ASSIGNMENT: Could you count the lines in the listing that include the word "heads"? Give only the number.
((
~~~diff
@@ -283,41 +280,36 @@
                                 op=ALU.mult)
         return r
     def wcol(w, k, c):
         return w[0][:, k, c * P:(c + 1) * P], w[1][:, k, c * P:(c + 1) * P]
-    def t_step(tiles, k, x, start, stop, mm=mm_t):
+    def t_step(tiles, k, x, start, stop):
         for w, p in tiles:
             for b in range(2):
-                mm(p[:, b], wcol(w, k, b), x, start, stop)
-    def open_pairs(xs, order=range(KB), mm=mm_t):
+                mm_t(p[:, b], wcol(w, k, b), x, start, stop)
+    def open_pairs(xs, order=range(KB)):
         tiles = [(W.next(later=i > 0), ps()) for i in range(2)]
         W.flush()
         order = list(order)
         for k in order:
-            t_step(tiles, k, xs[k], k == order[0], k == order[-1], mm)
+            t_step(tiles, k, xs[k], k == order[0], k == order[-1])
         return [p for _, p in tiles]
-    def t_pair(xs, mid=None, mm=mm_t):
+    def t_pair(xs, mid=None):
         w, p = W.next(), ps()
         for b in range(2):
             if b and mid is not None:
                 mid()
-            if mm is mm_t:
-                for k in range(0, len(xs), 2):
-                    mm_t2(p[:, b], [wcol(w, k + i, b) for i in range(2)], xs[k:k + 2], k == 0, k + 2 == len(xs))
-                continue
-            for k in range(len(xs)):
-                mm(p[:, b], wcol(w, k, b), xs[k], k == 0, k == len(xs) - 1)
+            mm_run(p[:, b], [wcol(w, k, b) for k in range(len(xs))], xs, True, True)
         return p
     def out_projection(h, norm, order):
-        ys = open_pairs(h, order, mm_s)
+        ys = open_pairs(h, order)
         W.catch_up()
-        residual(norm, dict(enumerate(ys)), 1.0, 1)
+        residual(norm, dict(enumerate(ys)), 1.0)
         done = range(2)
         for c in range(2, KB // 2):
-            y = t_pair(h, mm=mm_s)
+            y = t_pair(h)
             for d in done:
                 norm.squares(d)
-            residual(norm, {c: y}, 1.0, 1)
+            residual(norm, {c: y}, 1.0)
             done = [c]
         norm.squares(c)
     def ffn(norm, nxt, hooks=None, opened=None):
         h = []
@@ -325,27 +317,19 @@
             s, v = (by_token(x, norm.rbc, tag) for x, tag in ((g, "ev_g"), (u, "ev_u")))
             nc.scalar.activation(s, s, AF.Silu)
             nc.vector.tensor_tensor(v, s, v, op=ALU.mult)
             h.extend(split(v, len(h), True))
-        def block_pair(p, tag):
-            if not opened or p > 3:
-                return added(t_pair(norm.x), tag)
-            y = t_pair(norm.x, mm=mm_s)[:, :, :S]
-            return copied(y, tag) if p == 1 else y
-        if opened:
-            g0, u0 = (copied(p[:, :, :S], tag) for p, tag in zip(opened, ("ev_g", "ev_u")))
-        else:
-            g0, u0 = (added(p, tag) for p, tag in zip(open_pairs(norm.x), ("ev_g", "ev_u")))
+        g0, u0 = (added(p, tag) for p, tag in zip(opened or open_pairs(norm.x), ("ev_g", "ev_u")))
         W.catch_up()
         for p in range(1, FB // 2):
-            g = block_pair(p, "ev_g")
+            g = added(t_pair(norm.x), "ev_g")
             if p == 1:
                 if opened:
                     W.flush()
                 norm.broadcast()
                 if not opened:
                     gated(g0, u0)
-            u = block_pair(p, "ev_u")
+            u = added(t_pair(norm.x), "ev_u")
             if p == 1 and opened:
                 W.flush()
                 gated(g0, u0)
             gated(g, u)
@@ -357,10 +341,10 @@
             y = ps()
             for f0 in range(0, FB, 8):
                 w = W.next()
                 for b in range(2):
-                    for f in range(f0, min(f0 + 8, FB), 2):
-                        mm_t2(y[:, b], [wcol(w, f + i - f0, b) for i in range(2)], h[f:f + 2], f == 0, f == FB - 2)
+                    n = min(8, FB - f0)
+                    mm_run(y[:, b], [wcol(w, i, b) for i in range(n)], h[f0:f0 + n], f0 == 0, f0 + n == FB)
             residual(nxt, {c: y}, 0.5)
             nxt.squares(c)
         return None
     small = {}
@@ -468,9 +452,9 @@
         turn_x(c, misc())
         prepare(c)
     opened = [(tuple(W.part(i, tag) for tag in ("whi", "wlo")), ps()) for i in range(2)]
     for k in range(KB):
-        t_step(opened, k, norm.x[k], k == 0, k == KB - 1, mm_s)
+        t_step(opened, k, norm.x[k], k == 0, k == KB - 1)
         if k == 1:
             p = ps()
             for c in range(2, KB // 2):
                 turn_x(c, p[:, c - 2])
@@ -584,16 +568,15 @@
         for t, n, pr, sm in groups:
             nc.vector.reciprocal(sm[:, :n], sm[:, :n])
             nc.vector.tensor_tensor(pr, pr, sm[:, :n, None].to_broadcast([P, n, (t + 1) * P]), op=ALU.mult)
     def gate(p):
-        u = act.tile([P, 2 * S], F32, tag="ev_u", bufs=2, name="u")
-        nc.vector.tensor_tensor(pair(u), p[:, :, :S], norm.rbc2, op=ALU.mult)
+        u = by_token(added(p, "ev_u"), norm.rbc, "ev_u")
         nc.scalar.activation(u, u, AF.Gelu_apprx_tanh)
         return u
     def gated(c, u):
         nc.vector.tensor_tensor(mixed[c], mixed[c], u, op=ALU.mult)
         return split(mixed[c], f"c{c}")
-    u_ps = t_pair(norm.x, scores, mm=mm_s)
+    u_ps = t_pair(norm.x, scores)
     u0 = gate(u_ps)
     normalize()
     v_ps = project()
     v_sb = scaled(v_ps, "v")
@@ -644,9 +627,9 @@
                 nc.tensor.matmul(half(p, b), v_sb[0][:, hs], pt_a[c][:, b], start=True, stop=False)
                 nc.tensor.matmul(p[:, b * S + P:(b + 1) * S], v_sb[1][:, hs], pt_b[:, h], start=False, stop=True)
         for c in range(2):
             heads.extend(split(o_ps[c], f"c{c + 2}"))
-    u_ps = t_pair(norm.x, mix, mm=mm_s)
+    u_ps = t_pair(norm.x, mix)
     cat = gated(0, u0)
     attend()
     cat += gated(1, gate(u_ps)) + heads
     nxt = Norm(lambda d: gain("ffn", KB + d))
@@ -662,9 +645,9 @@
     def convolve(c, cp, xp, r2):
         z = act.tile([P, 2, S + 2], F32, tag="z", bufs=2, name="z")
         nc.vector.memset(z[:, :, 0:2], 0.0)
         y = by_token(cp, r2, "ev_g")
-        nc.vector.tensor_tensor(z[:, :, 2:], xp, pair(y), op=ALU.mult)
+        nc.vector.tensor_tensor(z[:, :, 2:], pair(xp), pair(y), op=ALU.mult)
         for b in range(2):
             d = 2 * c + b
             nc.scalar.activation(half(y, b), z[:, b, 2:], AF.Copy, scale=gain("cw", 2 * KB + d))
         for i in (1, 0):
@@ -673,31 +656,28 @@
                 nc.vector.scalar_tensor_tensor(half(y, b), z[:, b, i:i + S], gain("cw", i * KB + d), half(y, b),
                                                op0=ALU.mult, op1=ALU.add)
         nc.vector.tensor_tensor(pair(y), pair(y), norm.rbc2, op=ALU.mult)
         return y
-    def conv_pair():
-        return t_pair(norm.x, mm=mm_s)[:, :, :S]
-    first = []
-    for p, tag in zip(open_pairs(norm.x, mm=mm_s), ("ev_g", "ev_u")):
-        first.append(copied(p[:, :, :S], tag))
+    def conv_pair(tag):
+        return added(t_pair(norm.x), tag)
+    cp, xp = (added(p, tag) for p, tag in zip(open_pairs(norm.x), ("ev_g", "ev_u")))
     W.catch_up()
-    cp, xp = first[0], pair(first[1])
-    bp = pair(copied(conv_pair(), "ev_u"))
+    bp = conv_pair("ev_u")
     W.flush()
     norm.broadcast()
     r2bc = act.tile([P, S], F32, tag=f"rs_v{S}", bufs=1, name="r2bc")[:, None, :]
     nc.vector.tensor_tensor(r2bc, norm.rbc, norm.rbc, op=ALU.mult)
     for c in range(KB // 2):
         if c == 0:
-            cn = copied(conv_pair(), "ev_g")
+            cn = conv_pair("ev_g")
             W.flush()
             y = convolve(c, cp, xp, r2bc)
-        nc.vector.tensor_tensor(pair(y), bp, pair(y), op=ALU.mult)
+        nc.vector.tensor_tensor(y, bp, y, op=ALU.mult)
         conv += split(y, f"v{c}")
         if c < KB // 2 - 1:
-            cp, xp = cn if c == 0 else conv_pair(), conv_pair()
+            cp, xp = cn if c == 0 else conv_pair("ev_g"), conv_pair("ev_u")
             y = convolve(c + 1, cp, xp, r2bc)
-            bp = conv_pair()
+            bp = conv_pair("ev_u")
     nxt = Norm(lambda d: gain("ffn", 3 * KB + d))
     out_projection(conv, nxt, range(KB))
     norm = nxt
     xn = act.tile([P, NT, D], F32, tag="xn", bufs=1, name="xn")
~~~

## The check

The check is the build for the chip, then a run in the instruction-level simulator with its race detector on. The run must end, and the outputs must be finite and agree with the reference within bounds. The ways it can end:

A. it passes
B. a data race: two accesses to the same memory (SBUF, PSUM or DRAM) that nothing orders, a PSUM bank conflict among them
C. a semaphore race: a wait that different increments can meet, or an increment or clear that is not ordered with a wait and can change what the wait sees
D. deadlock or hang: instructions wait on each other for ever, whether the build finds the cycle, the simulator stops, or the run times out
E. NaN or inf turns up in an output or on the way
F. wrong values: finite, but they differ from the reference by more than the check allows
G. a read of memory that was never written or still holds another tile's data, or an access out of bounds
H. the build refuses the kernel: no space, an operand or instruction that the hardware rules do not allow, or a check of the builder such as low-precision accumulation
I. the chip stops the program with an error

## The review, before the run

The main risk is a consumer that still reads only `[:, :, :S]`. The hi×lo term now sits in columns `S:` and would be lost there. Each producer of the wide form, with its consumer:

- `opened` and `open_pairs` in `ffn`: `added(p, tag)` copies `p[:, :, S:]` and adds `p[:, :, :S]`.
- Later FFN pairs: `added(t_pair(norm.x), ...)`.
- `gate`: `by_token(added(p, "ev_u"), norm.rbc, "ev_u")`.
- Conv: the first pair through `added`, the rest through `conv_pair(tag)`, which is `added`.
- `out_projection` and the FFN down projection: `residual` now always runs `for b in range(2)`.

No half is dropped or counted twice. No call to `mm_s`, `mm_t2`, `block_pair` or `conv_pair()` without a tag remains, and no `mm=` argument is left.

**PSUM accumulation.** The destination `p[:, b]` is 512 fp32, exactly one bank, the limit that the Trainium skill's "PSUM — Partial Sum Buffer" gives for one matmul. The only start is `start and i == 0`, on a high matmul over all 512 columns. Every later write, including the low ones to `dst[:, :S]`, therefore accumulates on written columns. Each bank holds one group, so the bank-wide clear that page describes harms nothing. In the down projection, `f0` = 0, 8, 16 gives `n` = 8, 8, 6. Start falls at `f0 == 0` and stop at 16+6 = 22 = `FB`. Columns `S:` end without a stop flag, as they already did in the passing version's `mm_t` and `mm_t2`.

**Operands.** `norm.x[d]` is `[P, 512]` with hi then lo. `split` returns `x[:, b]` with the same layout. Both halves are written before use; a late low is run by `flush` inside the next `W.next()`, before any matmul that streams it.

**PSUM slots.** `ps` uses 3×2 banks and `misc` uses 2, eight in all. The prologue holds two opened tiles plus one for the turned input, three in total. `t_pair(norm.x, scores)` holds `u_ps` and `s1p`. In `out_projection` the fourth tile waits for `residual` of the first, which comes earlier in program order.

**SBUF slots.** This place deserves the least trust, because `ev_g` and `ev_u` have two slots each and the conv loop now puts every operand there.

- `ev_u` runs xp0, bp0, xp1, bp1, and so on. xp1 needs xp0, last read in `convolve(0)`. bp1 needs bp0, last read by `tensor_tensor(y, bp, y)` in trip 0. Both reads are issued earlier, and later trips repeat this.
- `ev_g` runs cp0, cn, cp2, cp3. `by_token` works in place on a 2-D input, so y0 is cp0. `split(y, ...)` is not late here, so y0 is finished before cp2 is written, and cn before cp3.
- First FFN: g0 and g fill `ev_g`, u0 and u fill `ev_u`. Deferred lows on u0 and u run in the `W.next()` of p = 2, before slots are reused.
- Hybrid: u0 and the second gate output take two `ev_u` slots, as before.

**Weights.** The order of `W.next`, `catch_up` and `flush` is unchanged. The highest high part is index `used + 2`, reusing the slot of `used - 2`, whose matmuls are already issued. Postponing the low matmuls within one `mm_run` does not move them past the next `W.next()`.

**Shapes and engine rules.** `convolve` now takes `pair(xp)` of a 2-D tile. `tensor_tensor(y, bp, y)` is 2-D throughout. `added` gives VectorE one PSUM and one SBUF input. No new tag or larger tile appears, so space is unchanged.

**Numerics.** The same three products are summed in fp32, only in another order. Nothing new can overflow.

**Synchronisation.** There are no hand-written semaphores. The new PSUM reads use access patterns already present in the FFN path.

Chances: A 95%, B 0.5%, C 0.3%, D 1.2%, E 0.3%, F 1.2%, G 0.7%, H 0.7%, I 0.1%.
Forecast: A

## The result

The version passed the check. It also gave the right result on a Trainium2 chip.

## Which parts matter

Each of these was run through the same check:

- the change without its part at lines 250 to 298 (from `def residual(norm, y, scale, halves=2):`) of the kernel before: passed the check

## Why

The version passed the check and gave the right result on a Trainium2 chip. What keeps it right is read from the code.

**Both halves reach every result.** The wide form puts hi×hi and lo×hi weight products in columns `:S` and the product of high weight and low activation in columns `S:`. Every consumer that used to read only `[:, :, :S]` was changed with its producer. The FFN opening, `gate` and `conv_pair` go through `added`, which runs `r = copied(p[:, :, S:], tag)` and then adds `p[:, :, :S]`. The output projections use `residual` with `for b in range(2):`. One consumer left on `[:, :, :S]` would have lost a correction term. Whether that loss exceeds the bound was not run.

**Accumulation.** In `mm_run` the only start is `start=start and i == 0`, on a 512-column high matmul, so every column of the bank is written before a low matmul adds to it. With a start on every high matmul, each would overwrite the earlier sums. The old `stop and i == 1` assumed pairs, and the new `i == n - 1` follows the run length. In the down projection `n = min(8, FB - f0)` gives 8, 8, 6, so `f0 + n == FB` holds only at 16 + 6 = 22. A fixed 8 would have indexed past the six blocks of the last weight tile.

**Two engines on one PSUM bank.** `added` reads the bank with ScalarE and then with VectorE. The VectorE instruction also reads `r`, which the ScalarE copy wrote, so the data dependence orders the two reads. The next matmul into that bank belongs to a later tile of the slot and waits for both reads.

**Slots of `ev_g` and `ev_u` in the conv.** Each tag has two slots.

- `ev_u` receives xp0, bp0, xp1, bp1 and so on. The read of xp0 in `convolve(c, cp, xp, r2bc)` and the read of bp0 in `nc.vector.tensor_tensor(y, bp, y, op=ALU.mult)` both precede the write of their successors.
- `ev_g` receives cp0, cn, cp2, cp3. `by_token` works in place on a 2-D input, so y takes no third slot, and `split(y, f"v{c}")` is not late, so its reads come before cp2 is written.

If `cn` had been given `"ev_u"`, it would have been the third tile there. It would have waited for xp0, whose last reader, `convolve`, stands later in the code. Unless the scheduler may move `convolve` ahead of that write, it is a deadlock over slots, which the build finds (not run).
))
SOLUTION TO THE EXERCISE: 2